*** MATERIAL SHOWN ***

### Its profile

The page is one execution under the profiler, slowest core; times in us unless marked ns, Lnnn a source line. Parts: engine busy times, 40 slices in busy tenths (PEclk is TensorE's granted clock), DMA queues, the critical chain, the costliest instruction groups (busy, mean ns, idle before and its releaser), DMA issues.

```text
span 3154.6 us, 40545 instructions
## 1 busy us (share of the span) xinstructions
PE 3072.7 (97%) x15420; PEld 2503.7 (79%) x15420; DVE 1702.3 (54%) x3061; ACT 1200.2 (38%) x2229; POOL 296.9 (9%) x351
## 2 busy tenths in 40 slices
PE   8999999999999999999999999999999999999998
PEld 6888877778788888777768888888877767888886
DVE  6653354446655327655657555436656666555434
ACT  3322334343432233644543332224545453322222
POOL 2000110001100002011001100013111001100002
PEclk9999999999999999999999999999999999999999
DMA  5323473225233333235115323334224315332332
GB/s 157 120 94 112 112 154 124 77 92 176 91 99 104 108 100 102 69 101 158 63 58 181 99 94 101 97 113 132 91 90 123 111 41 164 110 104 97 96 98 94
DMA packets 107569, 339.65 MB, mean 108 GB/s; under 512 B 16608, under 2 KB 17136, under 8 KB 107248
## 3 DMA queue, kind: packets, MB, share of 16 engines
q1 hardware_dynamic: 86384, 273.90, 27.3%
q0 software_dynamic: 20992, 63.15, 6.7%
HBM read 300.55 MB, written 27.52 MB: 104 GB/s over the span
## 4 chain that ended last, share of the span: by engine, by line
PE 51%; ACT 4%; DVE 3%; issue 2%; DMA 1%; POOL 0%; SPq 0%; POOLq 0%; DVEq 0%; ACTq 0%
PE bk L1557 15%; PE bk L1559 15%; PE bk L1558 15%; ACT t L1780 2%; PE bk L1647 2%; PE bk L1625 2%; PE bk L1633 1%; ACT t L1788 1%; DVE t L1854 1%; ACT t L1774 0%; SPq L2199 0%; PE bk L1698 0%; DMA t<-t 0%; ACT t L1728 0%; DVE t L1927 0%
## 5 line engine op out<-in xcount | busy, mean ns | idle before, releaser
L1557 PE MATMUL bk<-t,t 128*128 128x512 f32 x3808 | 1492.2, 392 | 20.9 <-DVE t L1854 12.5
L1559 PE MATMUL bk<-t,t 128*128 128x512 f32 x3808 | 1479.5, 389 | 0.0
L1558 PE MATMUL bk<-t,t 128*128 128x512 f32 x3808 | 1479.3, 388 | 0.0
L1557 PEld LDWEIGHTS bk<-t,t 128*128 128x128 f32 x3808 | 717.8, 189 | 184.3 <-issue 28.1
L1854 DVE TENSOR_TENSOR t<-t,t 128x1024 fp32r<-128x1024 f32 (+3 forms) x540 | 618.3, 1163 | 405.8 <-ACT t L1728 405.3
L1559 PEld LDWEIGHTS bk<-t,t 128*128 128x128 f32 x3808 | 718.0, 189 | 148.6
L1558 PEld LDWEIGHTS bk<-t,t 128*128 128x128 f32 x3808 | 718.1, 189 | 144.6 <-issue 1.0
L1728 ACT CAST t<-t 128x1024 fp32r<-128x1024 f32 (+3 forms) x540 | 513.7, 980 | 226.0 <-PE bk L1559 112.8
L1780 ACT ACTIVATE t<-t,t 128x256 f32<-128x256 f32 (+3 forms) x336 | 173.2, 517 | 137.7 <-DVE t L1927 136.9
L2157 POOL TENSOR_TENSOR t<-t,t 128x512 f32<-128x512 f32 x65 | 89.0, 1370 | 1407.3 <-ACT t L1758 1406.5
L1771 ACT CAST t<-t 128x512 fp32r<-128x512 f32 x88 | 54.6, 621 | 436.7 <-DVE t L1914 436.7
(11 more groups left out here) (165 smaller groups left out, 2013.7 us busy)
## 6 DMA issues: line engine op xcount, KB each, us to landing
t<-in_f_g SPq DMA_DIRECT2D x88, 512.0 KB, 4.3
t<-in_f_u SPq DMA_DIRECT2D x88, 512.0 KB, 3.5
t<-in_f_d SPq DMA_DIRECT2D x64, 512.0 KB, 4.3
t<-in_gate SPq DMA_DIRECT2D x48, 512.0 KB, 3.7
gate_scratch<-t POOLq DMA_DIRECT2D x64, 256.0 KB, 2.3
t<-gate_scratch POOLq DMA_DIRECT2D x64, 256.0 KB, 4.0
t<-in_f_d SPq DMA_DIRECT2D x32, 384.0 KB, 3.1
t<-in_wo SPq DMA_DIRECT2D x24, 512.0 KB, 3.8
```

*** End of MATERIAL SHOWN ***

__WHAT THIS TASK INVOLVES__
Show each line of the material holding "POOLq".

__THE ANSWER__
PE 51%; ACT 4%; DVE 3%; issue 2%; DMA 1%; POOL 0%; SPq 0%; POOLq 0%; DVEq 0%; ACTq 0%
gate_scratch<-t POOLq DMA_DIRECT2D x64, 256.0 KB, 2.3
t<-gate_scratch POOLq DMA_DIRECT2D x64, 256.0 KB, 4.0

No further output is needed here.